**Task directions:** Below are the records; copy exactly the stretch from the line containing "dve.tensor_copy(kT[:, 2 *" through the line containing "step(dve.tensor_scalar(spare, spare, 64.0, None, ALU.mult))", both ends included, and nothing else.

**Data excerpts:**

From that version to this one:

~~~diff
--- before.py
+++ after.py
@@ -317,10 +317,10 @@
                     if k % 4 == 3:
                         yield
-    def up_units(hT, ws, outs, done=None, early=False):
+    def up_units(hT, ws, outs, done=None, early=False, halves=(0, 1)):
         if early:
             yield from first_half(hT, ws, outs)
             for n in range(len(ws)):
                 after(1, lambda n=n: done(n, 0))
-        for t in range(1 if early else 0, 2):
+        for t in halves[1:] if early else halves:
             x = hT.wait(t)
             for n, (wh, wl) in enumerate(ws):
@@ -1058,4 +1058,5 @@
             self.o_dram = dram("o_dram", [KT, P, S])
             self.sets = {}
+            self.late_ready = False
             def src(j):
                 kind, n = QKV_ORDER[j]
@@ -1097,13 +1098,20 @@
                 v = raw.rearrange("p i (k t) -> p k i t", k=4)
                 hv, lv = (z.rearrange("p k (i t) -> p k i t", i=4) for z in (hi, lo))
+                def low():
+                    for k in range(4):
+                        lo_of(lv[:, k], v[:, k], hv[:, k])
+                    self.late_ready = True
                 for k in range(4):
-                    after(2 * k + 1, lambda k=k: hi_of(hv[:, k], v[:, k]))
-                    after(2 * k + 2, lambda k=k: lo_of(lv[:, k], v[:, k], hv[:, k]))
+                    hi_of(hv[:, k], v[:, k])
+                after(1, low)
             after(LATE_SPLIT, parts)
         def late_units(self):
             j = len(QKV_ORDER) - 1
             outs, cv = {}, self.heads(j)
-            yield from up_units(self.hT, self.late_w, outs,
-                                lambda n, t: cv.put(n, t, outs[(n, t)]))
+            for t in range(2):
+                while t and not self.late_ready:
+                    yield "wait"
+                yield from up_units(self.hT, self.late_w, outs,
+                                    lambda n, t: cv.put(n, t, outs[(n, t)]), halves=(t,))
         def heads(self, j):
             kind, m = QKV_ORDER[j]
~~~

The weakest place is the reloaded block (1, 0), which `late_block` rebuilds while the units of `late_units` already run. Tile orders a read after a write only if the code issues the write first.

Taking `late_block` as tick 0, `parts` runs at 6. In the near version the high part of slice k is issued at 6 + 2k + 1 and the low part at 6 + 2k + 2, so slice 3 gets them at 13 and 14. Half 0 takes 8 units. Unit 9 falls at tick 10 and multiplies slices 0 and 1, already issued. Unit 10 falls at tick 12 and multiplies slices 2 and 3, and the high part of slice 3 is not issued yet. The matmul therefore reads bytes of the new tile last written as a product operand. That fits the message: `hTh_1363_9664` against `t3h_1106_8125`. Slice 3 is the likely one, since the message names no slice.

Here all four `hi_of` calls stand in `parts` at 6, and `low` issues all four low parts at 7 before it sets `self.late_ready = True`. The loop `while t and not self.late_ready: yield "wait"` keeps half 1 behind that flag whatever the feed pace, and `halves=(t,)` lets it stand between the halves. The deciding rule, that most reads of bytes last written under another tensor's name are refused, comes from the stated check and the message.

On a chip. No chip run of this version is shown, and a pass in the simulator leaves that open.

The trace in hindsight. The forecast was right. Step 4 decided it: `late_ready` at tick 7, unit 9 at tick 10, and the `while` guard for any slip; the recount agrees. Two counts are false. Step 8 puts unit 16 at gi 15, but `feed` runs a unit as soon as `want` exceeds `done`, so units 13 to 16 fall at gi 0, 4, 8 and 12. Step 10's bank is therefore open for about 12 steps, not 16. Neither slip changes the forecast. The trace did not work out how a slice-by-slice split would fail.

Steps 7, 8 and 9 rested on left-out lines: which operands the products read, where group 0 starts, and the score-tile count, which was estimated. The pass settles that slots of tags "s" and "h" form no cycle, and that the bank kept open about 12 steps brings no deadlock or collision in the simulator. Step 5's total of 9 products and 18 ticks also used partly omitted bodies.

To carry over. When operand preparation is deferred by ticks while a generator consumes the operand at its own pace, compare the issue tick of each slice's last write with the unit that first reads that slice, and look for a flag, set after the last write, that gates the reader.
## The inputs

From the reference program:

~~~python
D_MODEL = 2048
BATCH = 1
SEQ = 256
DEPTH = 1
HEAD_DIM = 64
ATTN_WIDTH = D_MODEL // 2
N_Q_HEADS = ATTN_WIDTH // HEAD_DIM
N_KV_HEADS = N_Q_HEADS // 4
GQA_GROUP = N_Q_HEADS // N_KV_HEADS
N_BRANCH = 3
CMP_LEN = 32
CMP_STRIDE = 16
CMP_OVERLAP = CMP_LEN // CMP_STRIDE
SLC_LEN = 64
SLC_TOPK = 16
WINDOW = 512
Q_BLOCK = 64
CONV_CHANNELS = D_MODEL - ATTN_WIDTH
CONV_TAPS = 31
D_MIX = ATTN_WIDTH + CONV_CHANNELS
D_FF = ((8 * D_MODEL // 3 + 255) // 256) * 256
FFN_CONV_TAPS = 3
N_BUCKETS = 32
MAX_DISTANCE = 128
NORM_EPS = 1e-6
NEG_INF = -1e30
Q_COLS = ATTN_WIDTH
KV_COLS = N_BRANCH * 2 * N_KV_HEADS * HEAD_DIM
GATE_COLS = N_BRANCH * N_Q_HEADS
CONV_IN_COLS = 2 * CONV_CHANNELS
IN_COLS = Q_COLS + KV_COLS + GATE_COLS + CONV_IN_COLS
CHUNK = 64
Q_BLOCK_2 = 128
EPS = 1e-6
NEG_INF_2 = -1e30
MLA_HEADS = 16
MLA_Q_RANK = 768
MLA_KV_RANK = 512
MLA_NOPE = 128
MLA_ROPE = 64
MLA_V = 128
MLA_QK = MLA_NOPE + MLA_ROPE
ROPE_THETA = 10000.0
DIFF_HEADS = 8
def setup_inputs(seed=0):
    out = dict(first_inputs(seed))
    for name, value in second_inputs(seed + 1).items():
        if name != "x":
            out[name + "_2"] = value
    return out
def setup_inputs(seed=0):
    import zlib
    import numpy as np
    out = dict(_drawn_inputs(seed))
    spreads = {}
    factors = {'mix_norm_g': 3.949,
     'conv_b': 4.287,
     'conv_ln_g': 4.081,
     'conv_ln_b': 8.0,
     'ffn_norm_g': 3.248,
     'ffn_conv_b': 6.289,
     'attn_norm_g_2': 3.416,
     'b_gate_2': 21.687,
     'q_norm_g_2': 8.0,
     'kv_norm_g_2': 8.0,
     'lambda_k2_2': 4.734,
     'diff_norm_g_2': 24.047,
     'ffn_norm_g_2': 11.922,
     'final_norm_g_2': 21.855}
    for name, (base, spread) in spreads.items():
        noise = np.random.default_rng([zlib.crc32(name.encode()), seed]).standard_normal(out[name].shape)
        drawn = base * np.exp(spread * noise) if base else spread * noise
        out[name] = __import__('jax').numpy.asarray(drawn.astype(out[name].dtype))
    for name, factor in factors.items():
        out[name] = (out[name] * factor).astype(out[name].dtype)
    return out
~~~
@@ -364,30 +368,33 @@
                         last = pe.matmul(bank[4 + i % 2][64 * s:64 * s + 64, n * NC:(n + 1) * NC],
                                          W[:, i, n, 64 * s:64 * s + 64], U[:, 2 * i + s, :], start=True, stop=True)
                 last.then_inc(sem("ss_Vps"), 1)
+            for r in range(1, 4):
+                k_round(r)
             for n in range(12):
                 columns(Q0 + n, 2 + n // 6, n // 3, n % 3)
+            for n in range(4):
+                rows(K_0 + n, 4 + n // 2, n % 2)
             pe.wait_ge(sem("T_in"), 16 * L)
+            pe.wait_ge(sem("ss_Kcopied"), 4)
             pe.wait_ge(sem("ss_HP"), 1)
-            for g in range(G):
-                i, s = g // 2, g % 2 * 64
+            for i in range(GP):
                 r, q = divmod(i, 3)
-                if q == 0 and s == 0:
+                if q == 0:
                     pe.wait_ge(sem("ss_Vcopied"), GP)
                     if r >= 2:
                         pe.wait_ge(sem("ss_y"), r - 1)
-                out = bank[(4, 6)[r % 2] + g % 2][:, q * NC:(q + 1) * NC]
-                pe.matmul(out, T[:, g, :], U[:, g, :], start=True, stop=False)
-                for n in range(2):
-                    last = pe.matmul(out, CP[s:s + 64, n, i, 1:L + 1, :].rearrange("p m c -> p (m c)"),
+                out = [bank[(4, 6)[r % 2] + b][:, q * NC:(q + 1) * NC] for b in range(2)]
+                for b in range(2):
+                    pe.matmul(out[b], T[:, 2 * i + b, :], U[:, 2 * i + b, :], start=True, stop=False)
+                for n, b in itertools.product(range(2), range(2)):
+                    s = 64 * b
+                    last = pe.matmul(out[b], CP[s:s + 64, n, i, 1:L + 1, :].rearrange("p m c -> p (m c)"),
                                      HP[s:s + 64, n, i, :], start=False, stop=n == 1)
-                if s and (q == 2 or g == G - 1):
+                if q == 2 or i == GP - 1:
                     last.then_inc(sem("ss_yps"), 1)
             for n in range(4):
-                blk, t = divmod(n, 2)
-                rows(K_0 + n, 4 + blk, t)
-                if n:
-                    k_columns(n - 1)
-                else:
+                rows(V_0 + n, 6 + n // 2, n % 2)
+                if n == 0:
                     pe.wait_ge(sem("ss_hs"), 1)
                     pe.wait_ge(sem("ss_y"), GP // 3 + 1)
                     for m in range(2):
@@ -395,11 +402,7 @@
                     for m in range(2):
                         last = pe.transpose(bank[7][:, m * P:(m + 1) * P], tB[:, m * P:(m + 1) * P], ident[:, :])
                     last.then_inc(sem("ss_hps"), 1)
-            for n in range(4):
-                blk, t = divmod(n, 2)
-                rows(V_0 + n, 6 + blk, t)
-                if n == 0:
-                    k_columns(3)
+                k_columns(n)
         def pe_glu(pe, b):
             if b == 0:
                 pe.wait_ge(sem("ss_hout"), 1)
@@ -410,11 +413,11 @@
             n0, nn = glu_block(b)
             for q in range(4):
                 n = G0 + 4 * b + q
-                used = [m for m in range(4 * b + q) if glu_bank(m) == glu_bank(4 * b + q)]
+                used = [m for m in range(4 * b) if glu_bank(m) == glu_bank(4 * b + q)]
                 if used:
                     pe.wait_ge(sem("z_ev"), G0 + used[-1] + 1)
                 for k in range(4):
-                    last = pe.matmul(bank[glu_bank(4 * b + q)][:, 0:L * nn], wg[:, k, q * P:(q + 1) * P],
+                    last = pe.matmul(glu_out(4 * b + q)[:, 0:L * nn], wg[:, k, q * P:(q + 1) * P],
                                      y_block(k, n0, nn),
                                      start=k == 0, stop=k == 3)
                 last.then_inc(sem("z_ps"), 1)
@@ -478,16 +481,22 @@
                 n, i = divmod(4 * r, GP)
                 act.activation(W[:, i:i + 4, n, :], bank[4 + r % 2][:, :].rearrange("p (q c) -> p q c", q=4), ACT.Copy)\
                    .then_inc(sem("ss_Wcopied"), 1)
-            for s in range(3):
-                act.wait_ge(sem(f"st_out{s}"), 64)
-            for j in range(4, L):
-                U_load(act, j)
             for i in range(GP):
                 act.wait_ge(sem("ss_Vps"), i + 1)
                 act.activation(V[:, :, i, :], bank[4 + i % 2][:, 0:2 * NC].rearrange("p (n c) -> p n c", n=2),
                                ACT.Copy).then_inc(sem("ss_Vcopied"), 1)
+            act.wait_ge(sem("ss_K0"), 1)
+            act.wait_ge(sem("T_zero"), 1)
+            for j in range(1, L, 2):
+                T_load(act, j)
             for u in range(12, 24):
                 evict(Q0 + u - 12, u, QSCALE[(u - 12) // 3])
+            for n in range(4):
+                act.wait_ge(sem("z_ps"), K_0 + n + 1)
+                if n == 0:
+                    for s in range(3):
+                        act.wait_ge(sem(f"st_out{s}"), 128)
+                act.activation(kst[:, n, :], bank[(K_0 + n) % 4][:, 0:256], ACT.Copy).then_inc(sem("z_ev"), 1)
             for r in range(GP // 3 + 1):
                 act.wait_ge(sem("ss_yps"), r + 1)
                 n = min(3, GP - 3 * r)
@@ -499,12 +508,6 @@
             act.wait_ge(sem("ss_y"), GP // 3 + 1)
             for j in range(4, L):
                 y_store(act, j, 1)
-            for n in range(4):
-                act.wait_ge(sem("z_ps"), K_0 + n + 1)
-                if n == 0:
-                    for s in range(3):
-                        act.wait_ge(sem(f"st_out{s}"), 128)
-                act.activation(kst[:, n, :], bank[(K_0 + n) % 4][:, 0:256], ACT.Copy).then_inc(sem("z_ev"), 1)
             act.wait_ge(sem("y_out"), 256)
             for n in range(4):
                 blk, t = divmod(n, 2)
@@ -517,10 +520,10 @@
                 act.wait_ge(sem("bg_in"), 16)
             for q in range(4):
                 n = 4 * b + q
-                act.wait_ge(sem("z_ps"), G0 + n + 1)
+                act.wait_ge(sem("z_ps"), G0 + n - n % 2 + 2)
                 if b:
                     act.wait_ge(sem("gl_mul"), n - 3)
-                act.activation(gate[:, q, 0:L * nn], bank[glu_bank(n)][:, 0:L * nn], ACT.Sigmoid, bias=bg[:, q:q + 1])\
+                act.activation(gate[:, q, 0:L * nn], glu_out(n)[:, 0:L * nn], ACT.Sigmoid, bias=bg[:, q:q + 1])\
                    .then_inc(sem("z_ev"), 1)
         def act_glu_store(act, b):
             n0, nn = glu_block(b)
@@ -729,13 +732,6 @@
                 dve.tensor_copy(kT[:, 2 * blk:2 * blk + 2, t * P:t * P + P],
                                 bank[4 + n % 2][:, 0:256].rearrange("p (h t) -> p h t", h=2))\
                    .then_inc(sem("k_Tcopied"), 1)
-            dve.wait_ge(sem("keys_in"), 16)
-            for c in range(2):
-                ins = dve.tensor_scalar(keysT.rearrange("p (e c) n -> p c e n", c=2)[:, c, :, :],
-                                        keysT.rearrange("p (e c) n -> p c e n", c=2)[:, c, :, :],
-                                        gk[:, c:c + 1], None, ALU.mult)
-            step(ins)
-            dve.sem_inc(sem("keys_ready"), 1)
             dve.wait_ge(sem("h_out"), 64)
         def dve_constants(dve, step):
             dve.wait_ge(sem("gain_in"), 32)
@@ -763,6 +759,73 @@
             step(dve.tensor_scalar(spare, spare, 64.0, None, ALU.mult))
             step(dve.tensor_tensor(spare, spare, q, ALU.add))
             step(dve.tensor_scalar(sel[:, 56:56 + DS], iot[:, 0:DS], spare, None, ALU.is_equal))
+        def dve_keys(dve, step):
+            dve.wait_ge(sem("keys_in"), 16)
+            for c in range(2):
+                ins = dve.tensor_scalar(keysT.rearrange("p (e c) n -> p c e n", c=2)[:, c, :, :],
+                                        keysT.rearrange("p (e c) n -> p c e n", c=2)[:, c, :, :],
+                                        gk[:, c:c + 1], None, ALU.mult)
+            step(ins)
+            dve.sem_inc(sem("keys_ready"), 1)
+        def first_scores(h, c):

**Written solution:**
                 dve.tensor_copy(kT[:, 2 * blk:2 * blk + 2, t * P:t * P + P],
                                 bank[4 + n % 2][:, 0:256].rearrange("p (h t) -> p h t", h=2))\
                    .then_inc(sem("k_Tcopied"), 1)
-            dve.wait_ge(sem("keys_in"), 16)
-            for c in range(2):
-                ins = dve.tensor_scalar(keysT.rearrange("p (e c) n -> p c e n", c=2)[:, c, :, :],
-                                        keysT.rearrange("p (e c) n -> p c e n", c=2)[:, c, :, :],
-                                        gk[:, c:c + 1], None, ALU.mult)
-            step(ins)
-            dve.sem_inc(sem("keys_ready"), 1)
             dve.wait_ge(sem("h_out"), 64)
         def dve_constants(dve, step):
             dve.wait_ge(sem("gain_in"), 32)
@@ -763,6 +759,73 @@
             step(dve.tensor_scalar(spare, spare, 64.0, None, ALU.mult))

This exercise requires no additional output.